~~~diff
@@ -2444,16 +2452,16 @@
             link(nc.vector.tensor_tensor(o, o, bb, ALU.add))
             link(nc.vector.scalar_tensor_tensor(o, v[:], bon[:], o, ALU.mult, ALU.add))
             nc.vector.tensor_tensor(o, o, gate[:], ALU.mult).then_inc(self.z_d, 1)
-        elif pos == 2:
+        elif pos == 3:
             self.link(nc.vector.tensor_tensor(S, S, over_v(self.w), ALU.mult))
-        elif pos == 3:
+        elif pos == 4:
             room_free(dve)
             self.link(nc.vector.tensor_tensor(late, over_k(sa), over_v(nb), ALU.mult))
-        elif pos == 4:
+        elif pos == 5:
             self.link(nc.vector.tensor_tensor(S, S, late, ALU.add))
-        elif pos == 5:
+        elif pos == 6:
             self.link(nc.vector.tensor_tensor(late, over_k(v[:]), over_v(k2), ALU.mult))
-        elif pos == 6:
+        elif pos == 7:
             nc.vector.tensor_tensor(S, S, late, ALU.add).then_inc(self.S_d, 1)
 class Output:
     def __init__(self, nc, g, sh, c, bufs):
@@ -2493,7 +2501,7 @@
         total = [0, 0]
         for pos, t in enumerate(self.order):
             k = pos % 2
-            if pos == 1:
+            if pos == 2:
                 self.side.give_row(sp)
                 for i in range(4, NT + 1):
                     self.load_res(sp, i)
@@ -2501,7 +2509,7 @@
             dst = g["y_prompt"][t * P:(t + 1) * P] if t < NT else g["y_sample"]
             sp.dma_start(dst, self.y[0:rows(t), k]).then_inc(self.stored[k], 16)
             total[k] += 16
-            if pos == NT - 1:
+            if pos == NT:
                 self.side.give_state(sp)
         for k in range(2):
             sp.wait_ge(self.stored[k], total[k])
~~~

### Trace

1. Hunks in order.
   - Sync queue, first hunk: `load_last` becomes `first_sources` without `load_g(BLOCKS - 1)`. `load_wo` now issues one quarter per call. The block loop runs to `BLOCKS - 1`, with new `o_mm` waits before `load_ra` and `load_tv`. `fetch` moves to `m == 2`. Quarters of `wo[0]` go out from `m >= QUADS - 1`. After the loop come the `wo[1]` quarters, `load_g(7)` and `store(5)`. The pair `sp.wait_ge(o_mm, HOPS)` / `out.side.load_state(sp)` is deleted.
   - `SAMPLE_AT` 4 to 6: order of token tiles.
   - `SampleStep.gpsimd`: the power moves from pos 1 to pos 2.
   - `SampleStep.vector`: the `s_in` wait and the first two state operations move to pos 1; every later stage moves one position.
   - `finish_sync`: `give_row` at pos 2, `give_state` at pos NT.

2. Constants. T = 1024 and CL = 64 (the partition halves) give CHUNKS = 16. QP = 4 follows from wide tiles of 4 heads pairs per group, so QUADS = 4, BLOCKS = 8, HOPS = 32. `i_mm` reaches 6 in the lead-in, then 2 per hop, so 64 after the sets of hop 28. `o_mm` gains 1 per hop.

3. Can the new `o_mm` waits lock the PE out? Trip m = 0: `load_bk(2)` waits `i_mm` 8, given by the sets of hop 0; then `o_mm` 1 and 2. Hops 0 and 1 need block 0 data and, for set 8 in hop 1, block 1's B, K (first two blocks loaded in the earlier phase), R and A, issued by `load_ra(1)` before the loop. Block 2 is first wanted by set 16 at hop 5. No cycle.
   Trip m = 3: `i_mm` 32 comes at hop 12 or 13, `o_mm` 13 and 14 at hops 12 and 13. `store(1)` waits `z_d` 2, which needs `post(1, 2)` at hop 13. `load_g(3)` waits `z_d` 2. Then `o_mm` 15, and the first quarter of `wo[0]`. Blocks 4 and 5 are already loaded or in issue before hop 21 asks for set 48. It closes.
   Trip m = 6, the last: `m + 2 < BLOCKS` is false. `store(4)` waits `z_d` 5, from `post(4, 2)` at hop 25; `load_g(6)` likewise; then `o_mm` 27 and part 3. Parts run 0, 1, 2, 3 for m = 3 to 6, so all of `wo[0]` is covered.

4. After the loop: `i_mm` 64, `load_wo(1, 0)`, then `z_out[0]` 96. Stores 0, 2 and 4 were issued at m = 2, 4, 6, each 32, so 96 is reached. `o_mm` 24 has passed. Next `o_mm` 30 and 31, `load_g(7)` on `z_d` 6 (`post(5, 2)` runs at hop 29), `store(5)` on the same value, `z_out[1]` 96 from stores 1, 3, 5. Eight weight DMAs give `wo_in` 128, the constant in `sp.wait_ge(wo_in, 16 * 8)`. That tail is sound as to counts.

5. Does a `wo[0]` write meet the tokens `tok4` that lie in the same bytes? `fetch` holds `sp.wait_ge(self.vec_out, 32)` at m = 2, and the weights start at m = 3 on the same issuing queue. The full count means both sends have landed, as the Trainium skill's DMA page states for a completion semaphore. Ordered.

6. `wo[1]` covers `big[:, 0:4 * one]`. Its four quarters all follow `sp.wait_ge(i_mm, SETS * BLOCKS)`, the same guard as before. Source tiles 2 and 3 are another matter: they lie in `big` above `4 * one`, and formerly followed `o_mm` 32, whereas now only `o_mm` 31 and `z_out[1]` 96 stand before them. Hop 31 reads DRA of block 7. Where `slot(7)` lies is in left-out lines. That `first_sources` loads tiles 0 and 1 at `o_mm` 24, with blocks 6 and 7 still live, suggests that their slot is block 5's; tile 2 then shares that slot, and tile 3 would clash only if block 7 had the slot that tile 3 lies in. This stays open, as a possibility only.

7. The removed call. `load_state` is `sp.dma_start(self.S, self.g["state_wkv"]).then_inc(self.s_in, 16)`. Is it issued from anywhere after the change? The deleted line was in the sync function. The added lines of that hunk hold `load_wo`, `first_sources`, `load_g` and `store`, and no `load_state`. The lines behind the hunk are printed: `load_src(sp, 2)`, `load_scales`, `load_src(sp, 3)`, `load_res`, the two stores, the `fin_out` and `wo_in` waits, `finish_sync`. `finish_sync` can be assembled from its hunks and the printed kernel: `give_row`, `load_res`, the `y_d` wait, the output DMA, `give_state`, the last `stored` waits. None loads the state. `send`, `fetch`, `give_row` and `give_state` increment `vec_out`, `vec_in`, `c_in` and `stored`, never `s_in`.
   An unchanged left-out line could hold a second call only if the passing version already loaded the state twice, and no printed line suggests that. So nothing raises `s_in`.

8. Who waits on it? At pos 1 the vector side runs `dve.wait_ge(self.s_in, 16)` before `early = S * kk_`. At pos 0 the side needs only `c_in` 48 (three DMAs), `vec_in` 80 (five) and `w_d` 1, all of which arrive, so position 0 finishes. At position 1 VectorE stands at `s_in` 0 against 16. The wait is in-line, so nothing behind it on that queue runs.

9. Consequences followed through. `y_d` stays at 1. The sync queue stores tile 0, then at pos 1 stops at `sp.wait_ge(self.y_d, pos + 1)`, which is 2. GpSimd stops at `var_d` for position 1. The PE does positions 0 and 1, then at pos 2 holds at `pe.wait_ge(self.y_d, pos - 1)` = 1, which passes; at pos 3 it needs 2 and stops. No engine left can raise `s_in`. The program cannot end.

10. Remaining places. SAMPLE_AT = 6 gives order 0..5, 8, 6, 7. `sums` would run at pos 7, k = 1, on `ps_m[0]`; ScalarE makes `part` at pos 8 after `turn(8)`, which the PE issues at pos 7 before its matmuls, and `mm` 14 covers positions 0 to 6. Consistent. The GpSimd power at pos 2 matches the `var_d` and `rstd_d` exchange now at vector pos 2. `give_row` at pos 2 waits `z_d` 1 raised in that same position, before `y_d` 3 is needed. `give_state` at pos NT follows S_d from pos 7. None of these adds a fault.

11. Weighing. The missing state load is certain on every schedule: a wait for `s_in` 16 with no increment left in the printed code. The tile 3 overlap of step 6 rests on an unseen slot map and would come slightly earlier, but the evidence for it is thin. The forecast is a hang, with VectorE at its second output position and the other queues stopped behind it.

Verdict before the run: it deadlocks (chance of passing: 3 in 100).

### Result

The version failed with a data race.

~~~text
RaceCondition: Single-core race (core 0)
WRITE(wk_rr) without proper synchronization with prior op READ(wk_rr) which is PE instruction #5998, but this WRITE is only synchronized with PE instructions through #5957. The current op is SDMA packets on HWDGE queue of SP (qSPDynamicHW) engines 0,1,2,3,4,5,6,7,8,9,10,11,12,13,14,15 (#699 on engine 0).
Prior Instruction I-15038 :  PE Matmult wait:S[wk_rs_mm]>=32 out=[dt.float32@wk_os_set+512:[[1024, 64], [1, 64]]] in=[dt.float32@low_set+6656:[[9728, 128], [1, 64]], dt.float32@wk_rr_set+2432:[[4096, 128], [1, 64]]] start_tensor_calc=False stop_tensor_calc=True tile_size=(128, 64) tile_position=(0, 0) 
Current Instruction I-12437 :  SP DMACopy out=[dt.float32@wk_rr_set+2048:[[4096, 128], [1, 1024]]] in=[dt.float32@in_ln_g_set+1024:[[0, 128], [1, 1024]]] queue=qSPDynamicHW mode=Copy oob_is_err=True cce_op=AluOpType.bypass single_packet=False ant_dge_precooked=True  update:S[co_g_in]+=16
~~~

→ Exercise aim
Taking the line with "completion semaphore. Ordered." as the first and the line with "a possibility only." as the last, retype that stretch of the data above exactly, with no other lines.

→ Response box
5. Does a `wo[0]` write meet the tokens `tok4` that lie in the same bytes? `fetch` holds `sp.wait_ge(self.vec_out, 32)` at m = 2, and the weights start at m = 3 on the same issuing queue. The full count means both sends have landed, as the Trainium skill's DMA page states for a completion semaphore. Ordered.

6. `wo[1]` covers `big[:, 0:4 * one]`. Its four quarters all follow `sp.wait_ge(i_mm, SETS * BLOCKS)`, the same guard as before. Source tiles 2 and 3 are another matter: they lie in `big` above `4 * one`, and formerly followed `o_mm` 32, whereas now only `o_mm` 31 and `z_out[1]` 96 stand before them. Hop 31 reads DRA of block 7. Where `slot(7)` lies is in left-out lines. That `first_sources` loads tiles 0 and 1 at `o_mm` 24, with blocks 6 and 7 still live, suggests that their slot is block 5's; tile 2 then shares that slot, and tile 3 would clash only if block 7 had the slot that tile 3 lies in. This stays open, as a possibility only.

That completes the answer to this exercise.